Input records ▸
□ □ □ □

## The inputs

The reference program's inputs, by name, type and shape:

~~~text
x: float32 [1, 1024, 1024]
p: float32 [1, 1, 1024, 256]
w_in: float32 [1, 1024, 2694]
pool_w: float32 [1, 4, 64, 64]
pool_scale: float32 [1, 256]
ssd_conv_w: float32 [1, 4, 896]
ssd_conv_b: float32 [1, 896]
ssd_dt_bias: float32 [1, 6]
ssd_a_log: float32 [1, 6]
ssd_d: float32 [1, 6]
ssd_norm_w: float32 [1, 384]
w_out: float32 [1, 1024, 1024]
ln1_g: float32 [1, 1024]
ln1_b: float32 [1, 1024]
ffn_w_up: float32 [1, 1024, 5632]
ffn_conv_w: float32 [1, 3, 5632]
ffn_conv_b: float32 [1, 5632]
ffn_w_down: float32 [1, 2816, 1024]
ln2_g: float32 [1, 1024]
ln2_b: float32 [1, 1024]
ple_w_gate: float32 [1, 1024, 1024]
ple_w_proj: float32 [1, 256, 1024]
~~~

□ □ □ □

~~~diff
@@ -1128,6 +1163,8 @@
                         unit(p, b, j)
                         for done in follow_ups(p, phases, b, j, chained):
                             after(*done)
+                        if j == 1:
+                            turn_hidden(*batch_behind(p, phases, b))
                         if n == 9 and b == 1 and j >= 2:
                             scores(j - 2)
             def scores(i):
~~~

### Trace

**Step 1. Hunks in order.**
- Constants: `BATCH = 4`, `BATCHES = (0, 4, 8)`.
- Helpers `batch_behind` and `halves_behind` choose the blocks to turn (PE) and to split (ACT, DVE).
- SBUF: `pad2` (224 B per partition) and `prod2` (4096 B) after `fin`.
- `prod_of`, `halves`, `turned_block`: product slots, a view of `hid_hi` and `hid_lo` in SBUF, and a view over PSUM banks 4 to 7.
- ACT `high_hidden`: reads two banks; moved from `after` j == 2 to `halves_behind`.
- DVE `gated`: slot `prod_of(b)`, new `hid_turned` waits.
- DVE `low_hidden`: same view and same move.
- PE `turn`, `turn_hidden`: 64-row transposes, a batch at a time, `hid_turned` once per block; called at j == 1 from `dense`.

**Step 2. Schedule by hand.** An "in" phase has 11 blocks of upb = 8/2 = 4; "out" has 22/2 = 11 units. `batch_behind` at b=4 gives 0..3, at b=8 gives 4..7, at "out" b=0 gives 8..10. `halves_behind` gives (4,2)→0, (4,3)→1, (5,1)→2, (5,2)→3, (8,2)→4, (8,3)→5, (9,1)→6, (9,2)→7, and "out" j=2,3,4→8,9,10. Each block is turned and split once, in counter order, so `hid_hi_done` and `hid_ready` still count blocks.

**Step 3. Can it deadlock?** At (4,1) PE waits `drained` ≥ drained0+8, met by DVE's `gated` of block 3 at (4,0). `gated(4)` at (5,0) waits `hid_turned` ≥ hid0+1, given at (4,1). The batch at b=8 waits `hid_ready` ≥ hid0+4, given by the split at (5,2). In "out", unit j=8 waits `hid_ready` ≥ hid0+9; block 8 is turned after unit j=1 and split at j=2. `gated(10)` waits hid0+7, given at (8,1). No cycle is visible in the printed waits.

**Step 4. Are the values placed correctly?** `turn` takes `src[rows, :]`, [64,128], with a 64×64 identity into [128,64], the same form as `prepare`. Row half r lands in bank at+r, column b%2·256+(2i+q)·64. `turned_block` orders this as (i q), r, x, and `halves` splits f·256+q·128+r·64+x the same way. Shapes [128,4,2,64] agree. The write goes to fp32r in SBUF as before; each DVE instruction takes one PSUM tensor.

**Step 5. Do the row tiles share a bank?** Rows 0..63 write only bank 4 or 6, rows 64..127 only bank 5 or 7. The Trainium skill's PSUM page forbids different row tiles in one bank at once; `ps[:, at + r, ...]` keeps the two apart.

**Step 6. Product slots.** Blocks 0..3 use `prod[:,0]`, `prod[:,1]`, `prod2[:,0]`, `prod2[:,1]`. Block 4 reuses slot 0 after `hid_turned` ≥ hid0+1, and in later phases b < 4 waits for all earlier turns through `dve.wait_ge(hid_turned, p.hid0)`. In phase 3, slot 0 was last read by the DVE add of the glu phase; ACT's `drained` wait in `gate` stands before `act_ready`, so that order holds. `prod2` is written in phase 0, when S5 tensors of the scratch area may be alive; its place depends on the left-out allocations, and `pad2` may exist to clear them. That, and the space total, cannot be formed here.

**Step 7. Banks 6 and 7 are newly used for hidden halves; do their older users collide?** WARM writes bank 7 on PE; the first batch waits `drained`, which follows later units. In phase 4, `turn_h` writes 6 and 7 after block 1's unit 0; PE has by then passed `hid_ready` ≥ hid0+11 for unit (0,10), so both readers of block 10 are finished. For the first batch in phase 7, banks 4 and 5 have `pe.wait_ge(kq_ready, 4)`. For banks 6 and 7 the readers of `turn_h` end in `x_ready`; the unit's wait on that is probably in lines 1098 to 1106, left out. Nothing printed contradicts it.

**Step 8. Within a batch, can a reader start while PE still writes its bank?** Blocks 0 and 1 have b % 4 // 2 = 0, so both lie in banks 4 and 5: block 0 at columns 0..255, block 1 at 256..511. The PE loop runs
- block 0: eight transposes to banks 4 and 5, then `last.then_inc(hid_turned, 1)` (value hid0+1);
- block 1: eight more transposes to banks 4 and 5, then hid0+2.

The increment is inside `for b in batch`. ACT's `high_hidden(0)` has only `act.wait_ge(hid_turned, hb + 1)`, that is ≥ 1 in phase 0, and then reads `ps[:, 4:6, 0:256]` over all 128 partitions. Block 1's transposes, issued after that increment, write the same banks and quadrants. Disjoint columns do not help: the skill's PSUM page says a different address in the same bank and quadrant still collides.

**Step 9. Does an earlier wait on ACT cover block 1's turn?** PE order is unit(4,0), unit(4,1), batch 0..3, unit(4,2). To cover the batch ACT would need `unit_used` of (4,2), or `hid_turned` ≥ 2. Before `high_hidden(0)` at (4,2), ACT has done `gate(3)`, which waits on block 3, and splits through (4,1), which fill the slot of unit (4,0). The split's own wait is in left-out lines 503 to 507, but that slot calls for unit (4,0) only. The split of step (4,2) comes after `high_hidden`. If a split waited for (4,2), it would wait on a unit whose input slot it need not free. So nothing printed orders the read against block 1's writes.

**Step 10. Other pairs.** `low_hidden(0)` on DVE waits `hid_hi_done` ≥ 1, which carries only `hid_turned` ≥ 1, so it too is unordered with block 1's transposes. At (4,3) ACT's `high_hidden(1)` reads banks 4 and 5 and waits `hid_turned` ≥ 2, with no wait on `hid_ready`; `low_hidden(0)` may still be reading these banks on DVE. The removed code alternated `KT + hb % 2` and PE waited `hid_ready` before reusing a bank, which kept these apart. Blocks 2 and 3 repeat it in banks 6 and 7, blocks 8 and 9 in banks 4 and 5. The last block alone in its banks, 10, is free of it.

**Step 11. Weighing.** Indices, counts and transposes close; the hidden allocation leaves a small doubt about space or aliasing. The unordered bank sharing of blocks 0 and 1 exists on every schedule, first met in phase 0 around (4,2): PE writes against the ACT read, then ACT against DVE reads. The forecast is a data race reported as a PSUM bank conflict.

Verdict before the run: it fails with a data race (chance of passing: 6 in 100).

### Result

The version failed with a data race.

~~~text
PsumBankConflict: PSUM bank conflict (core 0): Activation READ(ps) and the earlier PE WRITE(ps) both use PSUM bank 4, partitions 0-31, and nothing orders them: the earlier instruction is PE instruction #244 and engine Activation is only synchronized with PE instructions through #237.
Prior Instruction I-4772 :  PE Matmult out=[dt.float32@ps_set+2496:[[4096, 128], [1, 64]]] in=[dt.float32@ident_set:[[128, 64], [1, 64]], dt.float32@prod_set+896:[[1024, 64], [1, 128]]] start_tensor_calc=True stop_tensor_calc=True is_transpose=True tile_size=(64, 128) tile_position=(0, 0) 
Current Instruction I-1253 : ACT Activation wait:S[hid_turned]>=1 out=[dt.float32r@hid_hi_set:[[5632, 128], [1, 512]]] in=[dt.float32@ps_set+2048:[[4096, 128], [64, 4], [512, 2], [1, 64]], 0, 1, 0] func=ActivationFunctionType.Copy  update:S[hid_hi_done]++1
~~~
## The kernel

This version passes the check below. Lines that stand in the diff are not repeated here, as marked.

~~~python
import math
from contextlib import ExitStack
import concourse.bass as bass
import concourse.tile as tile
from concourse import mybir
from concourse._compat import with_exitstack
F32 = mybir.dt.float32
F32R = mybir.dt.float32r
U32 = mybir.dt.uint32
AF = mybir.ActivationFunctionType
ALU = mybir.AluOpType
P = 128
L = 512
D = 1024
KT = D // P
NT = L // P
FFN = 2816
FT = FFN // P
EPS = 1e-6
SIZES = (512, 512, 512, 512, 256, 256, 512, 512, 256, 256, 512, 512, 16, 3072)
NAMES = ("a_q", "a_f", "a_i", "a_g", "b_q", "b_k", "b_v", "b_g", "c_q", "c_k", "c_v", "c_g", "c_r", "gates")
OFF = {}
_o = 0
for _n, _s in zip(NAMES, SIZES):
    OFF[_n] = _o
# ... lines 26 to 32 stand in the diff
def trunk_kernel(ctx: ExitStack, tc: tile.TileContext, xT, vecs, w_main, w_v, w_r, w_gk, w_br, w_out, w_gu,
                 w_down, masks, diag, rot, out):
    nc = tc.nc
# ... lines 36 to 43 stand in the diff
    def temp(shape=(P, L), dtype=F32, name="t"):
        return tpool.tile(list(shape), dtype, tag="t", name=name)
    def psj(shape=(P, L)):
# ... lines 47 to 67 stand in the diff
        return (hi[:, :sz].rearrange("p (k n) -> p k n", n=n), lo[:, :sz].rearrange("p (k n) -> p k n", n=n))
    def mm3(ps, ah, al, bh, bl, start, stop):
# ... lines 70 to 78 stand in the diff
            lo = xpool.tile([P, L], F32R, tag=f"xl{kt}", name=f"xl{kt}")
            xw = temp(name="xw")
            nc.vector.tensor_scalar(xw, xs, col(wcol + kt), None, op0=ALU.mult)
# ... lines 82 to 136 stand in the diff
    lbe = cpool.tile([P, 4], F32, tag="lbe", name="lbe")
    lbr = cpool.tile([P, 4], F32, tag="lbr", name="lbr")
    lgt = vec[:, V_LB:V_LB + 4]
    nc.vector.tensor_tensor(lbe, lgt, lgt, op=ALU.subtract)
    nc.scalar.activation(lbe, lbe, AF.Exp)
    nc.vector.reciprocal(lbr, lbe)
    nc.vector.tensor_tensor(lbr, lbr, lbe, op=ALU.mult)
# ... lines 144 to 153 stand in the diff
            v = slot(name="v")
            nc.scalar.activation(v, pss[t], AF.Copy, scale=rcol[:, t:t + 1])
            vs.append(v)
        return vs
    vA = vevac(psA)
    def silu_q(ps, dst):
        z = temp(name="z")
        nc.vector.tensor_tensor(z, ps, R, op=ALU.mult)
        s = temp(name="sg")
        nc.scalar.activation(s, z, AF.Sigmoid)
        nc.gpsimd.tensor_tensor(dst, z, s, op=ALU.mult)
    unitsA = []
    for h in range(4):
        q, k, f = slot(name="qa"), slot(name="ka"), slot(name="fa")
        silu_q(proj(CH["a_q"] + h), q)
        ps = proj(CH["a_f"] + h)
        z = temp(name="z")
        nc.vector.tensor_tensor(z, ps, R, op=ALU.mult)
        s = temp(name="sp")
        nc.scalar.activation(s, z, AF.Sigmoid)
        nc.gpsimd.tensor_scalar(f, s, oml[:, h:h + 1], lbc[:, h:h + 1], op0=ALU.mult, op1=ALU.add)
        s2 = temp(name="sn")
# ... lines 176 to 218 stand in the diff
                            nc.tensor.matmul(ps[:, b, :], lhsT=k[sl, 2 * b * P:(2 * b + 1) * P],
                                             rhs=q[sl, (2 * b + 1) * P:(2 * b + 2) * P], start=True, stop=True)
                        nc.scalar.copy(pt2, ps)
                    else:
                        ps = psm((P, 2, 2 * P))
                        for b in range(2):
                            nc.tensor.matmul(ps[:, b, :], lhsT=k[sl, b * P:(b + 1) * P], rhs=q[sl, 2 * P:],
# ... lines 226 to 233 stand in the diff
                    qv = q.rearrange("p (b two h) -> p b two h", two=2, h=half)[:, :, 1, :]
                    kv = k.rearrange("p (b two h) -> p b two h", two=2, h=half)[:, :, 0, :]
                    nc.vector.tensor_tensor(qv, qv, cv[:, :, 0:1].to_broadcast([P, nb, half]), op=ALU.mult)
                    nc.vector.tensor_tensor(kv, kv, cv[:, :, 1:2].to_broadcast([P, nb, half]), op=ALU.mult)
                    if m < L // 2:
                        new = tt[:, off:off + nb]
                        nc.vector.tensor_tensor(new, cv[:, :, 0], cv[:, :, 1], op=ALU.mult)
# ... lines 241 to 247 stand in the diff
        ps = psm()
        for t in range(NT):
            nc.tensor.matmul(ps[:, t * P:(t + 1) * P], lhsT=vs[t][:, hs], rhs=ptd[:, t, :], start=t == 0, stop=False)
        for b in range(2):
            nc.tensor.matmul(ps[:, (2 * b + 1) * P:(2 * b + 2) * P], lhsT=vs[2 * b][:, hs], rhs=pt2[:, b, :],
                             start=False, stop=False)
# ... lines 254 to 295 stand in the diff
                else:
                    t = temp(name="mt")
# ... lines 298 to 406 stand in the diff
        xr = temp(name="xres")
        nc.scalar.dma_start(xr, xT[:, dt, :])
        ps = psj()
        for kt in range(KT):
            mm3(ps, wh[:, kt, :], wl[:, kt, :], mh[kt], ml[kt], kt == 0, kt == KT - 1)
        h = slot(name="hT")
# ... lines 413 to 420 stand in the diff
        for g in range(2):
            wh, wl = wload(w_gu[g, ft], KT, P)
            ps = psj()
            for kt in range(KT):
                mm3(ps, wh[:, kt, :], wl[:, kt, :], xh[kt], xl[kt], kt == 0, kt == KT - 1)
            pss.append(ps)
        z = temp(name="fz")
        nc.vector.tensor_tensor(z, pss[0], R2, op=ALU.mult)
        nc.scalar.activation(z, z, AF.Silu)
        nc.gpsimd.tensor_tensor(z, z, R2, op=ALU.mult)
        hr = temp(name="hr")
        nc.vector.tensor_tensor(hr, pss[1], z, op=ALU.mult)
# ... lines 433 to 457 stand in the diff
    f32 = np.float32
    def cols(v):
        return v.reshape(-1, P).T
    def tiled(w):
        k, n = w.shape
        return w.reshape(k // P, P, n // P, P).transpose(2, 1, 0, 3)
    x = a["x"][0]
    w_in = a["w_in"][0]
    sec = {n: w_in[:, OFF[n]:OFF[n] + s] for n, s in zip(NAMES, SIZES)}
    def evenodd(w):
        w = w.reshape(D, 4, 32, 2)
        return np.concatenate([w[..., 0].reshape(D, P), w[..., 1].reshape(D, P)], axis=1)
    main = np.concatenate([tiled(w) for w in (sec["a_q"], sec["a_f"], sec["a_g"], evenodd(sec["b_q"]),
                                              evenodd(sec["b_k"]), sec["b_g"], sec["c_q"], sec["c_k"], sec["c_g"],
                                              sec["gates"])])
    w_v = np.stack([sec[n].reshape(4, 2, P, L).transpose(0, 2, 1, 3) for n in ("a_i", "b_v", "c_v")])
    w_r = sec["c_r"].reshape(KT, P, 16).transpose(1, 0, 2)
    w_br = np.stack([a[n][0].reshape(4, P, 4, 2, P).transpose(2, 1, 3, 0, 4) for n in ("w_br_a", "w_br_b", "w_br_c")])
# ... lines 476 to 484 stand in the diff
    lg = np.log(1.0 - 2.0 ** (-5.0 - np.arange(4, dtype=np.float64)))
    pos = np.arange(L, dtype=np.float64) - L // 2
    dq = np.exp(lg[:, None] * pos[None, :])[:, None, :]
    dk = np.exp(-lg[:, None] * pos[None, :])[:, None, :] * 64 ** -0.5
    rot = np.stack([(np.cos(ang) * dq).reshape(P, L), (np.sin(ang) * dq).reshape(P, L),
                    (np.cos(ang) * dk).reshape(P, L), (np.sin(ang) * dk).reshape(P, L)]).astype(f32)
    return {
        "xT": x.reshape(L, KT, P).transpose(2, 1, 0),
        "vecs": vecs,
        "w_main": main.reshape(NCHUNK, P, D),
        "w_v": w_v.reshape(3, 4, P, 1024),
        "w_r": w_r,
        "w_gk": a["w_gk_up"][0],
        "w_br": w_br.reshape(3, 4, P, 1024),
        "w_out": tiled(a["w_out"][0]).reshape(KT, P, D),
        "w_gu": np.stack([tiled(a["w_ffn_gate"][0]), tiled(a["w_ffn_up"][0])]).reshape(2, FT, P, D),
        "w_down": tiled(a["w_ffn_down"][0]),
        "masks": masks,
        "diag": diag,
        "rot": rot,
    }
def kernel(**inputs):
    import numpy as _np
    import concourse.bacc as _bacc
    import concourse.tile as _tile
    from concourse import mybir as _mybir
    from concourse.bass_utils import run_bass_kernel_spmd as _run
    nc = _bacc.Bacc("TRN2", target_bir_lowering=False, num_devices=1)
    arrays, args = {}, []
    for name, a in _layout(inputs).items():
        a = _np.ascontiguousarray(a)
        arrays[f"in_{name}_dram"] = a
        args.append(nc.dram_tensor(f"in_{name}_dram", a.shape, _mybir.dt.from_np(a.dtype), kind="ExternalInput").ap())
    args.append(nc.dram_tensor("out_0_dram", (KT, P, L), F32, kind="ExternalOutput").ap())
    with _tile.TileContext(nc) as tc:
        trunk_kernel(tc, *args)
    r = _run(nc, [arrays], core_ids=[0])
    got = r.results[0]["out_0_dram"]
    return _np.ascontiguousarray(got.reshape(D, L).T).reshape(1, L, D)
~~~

□ □ □ □

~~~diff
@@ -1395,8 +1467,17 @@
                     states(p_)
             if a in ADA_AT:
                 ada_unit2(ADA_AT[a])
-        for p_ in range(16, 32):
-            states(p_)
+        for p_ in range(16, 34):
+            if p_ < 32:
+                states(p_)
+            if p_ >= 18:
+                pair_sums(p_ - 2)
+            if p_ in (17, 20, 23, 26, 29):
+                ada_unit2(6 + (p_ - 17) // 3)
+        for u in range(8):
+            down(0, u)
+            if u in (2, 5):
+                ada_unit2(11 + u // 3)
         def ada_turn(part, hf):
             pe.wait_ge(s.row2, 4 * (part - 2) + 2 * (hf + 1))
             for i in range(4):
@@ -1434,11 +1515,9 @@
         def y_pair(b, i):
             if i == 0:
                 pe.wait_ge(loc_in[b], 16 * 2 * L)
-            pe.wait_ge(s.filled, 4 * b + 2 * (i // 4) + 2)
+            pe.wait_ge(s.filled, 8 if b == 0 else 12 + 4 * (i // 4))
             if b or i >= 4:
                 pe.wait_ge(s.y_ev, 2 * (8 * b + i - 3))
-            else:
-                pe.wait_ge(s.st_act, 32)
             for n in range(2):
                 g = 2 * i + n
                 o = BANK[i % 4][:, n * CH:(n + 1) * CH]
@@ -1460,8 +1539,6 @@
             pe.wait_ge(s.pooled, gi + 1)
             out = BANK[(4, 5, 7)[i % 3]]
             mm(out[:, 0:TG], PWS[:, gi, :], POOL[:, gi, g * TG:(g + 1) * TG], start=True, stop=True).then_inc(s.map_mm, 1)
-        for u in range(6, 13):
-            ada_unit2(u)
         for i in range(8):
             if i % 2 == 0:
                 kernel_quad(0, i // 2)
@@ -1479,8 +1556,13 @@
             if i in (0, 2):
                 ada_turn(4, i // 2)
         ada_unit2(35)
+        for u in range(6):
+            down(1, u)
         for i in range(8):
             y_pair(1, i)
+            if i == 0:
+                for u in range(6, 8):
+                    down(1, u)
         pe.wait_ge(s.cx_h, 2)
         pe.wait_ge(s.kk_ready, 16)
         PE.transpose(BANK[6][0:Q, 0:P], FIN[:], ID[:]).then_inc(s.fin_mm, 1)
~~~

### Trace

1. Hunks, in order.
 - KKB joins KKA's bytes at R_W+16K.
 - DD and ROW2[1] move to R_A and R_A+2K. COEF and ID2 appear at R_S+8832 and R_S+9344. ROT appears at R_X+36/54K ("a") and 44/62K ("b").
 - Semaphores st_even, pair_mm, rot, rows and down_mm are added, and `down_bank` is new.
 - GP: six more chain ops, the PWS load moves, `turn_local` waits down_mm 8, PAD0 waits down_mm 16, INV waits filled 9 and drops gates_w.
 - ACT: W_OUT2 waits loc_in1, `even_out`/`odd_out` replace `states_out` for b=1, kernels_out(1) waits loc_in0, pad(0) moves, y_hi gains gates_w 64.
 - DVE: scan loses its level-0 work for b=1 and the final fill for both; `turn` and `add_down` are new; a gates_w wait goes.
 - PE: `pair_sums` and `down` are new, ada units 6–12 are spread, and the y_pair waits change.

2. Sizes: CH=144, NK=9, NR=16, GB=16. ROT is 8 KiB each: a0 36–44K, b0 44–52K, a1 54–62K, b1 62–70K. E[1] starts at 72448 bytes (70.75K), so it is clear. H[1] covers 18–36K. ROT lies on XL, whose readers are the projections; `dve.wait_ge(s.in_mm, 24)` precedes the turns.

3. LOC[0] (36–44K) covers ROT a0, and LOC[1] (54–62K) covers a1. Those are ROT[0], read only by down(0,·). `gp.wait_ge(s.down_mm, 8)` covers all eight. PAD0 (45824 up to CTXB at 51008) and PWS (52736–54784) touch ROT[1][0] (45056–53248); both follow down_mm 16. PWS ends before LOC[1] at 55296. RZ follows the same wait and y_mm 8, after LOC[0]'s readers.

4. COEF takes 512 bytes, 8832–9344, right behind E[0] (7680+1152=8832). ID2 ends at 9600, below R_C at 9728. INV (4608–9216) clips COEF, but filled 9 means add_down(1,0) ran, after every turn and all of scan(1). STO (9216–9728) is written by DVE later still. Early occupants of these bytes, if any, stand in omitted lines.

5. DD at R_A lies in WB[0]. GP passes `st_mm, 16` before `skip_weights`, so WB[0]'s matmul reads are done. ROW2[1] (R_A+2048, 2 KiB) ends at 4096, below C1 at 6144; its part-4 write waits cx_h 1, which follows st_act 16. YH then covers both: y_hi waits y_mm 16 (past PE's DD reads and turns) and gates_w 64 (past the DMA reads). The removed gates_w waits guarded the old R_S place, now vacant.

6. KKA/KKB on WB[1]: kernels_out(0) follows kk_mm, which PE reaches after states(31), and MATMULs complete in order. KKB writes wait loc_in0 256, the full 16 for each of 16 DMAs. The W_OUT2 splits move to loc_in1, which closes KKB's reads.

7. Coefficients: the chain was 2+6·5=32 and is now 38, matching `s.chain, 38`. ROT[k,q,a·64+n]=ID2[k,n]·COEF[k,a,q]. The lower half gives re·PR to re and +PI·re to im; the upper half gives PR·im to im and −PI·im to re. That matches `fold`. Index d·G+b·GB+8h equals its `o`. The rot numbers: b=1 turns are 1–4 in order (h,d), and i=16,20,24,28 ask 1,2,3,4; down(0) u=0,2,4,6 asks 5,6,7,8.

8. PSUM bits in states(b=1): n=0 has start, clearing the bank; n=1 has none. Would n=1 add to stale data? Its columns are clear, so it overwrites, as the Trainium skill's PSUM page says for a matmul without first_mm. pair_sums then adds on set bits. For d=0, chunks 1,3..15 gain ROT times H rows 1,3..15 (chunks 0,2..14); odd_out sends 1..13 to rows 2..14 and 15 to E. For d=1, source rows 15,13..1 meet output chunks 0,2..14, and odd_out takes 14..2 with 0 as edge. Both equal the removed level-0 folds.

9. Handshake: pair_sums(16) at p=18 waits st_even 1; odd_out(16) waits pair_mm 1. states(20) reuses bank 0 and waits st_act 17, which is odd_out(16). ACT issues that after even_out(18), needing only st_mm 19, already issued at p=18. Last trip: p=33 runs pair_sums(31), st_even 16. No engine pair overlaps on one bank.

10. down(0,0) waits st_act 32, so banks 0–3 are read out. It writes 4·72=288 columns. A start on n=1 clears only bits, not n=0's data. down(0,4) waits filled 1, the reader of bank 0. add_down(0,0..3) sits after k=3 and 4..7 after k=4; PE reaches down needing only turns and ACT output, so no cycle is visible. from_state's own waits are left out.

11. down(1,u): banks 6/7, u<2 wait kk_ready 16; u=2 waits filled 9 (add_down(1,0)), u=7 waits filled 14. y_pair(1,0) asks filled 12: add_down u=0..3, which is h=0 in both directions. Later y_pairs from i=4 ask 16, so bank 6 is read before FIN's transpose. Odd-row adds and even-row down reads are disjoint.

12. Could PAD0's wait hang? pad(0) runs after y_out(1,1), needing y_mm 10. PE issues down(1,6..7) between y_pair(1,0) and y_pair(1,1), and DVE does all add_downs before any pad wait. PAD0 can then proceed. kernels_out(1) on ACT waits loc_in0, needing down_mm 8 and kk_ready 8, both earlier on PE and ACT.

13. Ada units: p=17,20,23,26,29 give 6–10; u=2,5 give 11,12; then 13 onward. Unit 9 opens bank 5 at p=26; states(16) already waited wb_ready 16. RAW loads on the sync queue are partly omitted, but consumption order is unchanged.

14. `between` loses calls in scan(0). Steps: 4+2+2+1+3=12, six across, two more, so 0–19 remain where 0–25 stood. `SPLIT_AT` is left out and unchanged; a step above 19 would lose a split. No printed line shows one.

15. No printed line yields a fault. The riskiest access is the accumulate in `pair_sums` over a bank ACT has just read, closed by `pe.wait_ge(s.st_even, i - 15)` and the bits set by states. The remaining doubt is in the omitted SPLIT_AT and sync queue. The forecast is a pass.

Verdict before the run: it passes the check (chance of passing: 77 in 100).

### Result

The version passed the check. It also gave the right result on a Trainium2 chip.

□ □ □ □

Assignment ▸ As listed above, the lines from the line with "- Semaphores st_even, pair_mm, rot, rows" to the line with "3. LOC[0] (36–44K)" are to be echoed exactly, with both ends included and nothing added.

Problem solution ▸
 - Semaphores st_even, pair_mm, rot, rows and down_mm are added, and `down_bank` is new.
 - GP: six more chain ops, the PWS load moves, `turn_local` waits down_mm 8, PAD0 waits down_mm 16, INV waits filled 9 and drops gates_w.
 - ACT: W_OUT2 waits loc_in1, `even_out`/`odd_out` replace `states_out` for b=1, kernels_out(1) waits loc_in0, pad(0) moves, y_hi gains gates_w 64.
 - DVE: scan loses its level-0 work for b=1 and the final fill for both; `turn` and `add_down` are new; a gates_w wait goes.
 - PE: `pair_sums` and `down` are new, ada units 6–12 are spread, and the y_pair waits change.

2. Sizes: CH=144, NK=9, NR=16, GB=16. ROT is 8 KiB each: a0 36–44K, b0 44–52K, a1 54–62K, b1 62–70K. E[1] starts at 72448 bytes (70.75K), so it is clear. H[1] covers 18–36K. ROT lies on XL, whose readers are the projections; `dve.wait_ge(s.in_mm, 24)` precedes the turns.

3. LOC[0] (36–44K) covers ROT a0, and LOC[1] (54–62K) covers a1. Those are ROT[0], read only by down(0,·). `gp.wait_ge(s.down_mm, 8)` covers all eight. PAD0 (45824 up to CTXB at 51008) and PWS (52736–54784) touch ROT[1][0] (45056–53248); both follow down_mm 16. PWS ends before LOC[1] at 55296. RZ follows the same wait and y_mm 8, after LOC[0]'s readers.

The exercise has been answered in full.